Problem
Output every record below precisely as it is written.

++++ Records for the exercise

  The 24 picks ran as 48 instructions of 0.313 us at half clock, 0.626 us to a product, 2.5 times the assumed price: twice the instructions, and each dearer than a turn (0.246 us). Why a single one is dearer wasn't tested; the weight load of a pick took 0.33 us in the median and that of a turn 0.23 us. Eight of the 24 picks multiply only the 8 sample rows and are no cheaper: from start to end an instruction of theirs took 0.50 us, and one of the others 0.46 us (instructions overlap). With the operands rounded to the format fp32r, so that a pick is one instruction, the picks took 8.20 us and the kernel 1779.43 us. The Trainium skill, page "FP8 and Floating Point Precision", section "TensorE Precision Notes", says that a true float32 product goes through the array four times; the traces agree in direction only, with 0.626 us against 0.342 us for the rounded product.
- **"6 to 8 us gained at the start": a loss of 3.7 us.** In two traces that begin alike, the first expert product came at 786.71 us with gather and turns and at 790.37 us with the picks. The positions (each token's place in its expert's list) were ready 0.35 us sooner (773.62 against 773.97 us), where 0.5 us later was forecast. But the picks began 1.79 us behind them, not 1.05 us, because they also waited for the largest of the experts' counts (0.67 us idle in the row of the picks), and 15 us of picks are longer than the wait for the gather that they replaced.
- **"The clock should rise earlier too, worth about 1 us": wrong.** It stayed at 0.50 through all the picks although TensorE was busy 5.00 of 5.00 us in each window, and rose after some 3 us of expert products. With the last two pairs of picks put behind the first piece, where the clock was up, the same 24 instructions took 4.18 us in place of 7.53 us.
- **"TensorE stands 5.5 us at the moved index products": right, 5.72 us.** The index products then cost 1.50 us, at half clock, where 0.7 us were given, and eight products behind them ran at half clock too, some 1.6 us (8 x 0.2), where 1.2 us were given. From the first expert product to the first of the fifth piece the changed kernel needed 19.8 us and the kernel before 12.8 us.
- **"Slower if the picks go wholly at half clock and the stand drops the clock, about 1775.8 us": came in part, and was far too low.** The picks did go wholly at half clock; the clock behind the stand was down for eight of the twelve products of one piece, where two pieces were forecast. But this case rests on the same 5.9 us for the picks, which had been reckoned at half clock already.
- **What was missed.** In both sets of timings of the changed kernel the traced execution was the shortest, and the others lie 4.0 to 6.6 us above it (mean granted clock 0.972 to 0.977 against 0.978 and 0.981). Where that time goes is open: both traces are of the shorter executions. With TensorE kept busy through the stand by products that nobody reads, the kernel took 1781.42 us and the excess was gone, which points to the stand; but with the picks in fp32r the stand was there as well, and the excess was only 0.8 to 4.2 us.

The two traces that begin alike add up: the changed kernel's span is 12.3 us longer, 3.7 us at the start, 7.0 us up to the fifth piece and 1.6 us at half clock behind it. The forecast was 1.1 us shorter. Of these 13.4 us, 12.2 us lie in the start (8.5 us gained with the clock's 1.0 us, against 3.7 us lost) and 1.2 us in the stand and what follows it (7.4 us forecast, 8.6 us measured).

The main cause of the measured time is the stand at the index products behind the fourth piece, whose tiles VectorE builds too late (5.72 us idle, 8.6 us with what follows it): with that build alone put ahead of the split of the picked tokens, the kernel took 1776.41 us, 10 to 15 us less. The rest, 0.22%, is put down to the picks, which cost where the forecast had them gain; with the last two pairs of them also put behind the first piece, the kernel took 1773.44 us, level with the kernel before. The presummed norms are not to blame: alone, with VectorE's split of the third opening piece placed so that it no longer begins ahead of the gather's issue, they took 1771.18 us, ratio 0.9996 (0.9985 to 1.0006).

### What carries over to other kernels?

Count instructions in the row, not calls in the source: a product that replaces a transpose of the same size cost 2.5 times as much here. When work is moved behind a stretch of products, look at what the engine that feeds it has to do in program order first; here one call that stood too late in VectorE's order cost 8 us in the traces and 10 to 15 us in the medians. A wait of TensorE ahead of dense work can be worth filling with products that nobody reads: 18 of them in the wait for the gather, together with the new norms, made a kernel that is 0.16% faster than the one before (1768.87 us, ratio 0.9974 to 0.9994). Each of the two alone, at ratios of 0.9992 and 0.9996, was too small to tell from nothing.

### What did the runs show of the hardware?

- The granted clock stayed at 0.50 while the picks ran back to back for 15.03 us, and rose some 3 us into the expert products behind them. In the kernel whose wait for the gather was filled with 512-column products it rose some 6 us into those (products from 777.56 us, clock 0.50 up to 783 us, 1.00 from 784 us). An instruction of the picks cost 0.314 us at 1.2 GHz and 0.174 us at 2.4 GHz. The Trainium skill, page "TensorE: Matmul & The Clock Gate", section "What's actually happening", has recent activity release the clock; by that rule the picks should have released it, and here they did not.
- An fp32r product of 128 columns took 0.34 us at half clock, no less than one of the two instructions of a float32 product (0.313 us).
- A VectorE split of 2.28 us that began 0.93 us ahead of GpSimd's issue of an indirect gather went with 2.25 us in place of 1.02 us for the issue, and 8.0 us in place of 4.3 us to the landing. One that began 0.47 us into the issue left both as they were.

++++++++

Completed exercise
  The 24 picks ran as 48 instructions of 0.313 us at half clock, 0.626 us to a product, 2.5 times the assumed price: twice the instructions, and each dearer than a turn (0.246 us). Why a single one is dearer wasn't tested; the weight load of a pick took 0.33 us in the median and that of a turn 0.23 us. Eight of the 24 picks multiply only the 8 sample rows and are no cheaper: from start to end an instruction of theirs took 0.50 us, and one of the others 0.46 us (instructions overlap). With the operands rounded to the format fp32r, so that a pick is one instruction, the picks took 8.20 us and the kernel 1779.43 us. The Trainium skill, page "FP8 and Floating Point Precision", section "TensorE Precision Notes", says that a true float32 product goes through the array four times; the traces agree in direction only, with 0.626 us against 0.342 us for the rounded product.
- **"6 to 8 us gained at the start": a loss of 3.7 us.** In two traces that begin alike, the first expert product came at 786.71 us with gather and turns and at 790.37 us with the picks. The positions (each token's place in its expert's list) were ready 0.35 us sooner (773.62 against 773.97 us), where 0.5 us later was forecast. But the picks began 1.79 us behind them, not 1.05 us, because they also waited for the largest of the experts' counts (0.67 us idle in the row of the picks), and 15 us of picks are longer than the wait for the gather that they replaced.
- **"The clock should rise earlier too, worth about 1 us": wrong.** It stayed at 0.50 through all the picks although TensorE was busy 5.00 of 5.00 us in each window, and rose after some 3 us of expert products. With the last two pairs of picks put behind the first piece, where the clock was up, the same 24 instructions took 4.18 us in place of 7.53 us.
- **"TensorE stands 5.5 us at the moved index products": right, 5.72 us.** The index products then cost 1.50 us, at half clock, where 0.7 us were given, and eight products behind them ran at half clock too, some 1.6 us (8 x 0.2), where 1.2 us were given. From the first expert product to the first of the fifth piece the changed kernel needed 19.8 us and the kernel before 12.8 us.
- **"Slower if the picks go wholly at half clock and the stand drops the clock, about 1775.8 us": came in part, and was far too low.** The picks did go wholly at half clock; the clock behind the stand was down for eight of the twelve products of one piece, where two pieces were forecast. But this case rests on the same 5.9 us for the picks, which had been reckoned at half clock already.
- **What was missed.** In both sets of timings of the changed kernel the traced execution was the shortest, and the others lie 4.0 to 6.6 us above it (mean granted clock 0.972 to 0.977 against 0.978 and 0.981). Where that time goes is open: both traces are of the shorter executions. With TensorE kept busy through the stand by products that nobody reads, the kernel took 1781.42 us and the excess was gone, which points to the stand; but with the picks in fp32r the stand was there as well, and the excess was only 0.8 to 4.2 us.

The two traces that begin alike add up: the changed kernel's span is 12.3 us longer, 3.7 us at the start, 7.0 us up to the fifth piece and 1.6 us at half clock behind it. The forecast was 1.1 us shorter. Of these 13.4 us, 12.2 us lie in the start (8.5 us gained with the clock's 1.0 us, against 3.7 us lost) and 1.2 us in the stand and what follows it (7.4 us forecast, 8.6 us measured).

The main cause of the measured time is the stand at the index products behind the fourth piece, whose tiles VectorE builds too late (5.72 us idle, 8.6 us with what follows it): with that build alone put ahead of the split of the picked tokens, the kernel took 1776.41 us, 10 to 15 us less. The rest, 0.22%, is put down to the picks, which cost where the forecast had them gain; with the last two pairs of them also put behind the first piece, the kernel took 1773.44 us, level with the kernel before. The presummed norms are not to blame: alone, with VectorE's split of the third opening piece placed so that it no longer begins ahead of the gather's issue, they took 1771.18 us, ratio 0.9996 (0.9985 to 1.0006).

### What carries over to other kernels?

Count instructions in the row, not calls in the source: a product that replaces a transpose of the same size cost 2.5 times as much here. When work is moved behind a stretch of products, look at what the engine that feeds it has to do in program order first; here one call that stood too late in VectorE's order cost 8 us in the traces and 10 to 15 us in the medians. A wait of TensorE ahead of dense work can be worth filling with products that nobody reads: 18 of them in the wait for the gather, together with the new norms, made a kernel that is 0.16% faster than the one before (1768.87 us, ratio 0.9974 to 0.9994). Each of the two alone, at ratios of 0.9992 and 0.9996, was too small to tell from nothing.

### What did the runs show of the hardware?

- The granted clock stayed at 0.50 while the picks ran back to back for 15.03 us, and rose some 3 us into the expert products behind them. In the kernel whose wait for the gather was filled with 512-column products it rose some 6 us into those (products from 777.56 us, clock 0.50 up to 783 us, 1.00 from 784 us). An instruction of the picks cost 0.314 us at 1.2 GHz and 0.174 us at 2.4 GHz. The Trainium skill, page "TensorE: Matmul & The Clock Gate", section "What's actually happening", has recent activity release the clock; by that rule the picks should have released it, and here they did not.
- An fp32r product of 128 columns took 0.34 us at half clock, no less than one of the two instructions of a float32 product (0.313 us).
- A VectorE split of 2.28 us that began 0.93 us ahead of GpSimd's issue of an indirect gather went with 2.25 us in place of 1.02 us for the issue, and 8.0 us in place of 4.3 us to the landing. One that began 0.47 us into the issue left both as they were.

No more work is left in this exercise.